DATA FOR PROCESSING
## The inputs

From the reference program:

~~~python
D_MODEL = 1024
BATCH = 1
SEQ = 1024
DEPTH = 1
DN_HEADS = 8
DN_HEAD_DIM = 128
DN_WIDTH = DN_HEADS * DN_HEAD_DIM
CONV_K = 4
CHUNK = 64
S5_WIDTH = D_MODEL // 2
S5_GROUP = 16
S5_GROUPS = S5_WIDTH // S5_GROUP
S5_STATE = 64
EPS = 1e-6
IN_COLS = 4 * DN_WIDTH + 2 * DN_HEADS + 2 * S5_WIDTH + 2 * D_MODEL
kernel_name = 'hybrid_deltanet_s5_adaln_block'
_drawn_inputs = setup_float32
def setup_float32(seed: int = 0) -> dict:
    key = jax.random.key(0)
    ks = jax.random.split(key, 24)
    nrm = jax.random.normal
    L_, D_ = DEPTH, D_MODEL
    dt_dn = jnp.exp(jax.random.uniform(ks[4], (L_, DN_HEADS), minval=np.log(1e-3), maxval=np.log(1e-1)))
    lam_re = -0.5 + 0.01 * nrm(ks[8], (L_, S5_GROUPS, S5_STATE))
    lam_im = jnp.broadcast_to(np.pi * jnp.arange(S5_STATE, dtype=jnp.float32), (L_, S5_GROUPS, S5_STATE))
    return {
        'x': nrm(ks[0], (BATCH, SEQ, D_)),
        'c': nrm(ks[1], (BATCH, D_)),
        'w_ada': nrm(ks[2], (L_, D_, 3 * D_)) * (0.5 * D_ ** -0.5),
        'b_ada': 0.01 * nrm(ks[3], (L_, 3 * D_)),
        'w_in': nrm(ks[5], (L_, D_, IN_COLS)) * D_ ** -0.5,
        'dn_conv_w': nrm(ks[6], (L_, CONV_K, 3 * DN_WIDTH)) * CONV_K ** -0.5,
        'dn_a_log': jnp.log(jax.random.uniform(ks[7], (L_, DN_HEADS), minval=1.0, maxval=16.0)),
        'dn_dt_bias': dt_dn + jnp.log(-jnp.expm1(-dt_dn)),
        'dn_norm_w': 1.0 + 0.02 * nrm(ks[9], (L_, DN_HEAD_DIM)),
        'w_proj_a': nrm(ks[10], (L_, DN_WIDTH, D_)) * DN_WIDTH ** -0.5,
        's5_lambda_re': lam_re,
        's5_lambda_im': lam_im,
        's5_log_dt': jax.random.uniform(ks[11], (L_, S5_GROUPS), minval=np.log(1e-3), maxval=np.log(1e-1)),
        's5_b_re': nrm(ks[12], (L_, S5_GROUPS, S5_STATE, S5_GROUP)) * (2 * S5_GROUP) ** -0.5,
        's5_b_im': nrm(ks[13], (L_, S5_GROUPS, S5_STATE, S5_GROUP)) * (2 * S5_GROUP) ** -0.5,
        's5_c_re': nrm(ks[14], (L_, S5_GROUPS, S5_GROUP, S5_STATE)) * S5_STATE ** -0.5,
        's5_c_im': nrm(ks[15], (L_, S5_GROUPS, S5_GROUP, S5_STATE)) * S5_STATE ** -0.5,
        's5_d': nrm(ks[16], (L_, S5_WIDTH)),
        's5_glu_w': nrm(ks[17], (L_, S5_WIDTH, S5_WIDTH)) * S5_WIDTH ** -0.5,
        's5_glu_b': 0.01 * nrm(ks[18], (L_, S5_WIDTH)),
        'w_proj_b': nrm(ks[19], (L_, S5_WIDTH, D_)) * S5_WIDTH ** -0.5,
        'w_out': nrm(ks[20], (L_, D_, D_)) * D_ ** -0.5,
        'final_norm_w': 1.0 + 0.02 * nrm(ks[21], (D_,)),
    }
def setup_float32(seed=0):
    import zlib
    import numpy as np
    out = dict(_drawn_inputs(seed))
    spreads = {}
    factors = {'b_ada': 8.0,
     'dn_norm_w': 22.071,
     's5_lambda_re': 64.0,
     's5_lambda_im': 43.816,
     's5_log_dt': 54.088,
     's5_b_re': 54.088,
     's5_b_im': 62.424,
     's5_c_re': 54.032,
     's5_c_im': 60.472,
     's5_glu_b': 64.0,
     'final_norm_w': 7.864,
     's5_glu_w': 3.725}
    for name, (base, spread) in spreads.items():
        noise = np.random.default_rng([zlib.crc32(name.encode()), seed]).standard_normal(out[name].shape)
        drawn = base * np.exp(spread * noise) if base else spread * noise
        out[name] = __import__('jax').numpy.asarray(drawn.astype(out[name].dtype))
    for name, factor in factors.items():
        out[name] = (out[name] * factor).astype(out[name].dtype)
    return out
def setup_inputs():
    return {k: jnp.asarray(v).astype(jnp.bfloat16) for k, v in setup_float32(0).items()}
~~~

PROMPT
Up to and including the line that contains "nrm(ks[13], (L_, S5_GROUPS, S5_STATE, S5_GROUP))", output the records above exactly, beginning with their first line.

ANSWER FOR THIS EXERCISE
## The inputs

From the reference program:

~~~python
D_MODEL = 1024
BATCH = 1
SEQ = 1024
DEPTH = 1
DN_HEADS = 8
DN_HEAD_DIM = 128
DN_WIDTH = DN_HEADS * DN_HEAD_DIM
CONV_K = 4
CHUNK = 64
S5_WIDTH = D_MODEL // 2
S5_GROUP = 16
S5_GROUPS = S5_WIDTH // S5_GROUP
S5_STATE = 64
EPS = 1e-6
IN_COLS = 4 * DN_WIDTH + 2 * DN_HEADS + 2 * S5_WIDTH + 2 * D_MODEL
kernel_name = 'hybrid_deltanet_s5_adaln_block'
_drawn_inputs = setup_float32
def setup_float32(seed: int = 0) -> dict:
    key = jax.random.key(0)
    ks = jax.random.split(key, 24)
    nrm = jax.random.normal
    L_, D_ = DEPTH, D_MODEL
    dt_dn = jnp.exp(jax.random.uniform(ks[4], (L_, DN_HEADS), minval=np.log(1e-3), maxval=np.log(1e-1)))
    lam_re = -0.5 + 0.01 * nrm(ks[8], (L_, S5_GROUPS, S5_STATE))
    lam_im = jnp.broadcast_to(np.pi * jnp.arange(S5_STATE, dtype=jnp.float32), (L_, S5_GROUPS, S5_STATE))
    return {
        'x': nrm(ks[0], (BATCH, SEQ, D_)),
        'c': nrm(ks[1], (BATCH, D_)),
        'w_ada': nrm(ks[2], (L_, D_, 3 * D_)) * (0.5 * D_ ** -0.5),
        'b_ada': 0.01 * nrm(ks[3], (L_, 3 * D_)),
        'w_in': nrm(ks[5], (L_, D_, IN_COLS)) * D_ ** -0.5,
        'dn_conv_w': nrm(ks[6], (L_, CONV_K, 3 * DN_WIDTH)) * CONV_K ** -0.5,
        'dn_a_log': jnp.log(jax.random.uniform(ks[7], (L_, DN_HEADS), minval=1.0, maxval=16.0)),
        'dn_dt_bias': dt_dn + jnp.log(-jnp.expm1(-dt_dn)),
        'dn_norm_w': 1.0 + 0.02 * nrm(ks[9], (L_, DN_HEAD_DIM)),
        'w_proj_a': nrm(ks[10], (L_, DN_WIDTH, D_)) * DN_WIDTH ** -0.5,
        's5_lambda_re': lam_re,
        's5_lambda_im': lam_im,
        's5_log_dt': jax.random.uniform(ks[11], (L_, S5_GROUPS), minval=np.log(1e-3), maxval=np.log(1e-1)),
        's5_b_re': nrm(ks[12], (L_, S5_GROUPS, S5_STATE, S5_GROUP)) * (2 * S5_GROUP) ** -0.5,
        's5_b_im': nrm(ks[13], (L_, S5_GROUPS, S5_STATE, S5_GROUP)) * (2 * S5_GROUP) ** -0.5,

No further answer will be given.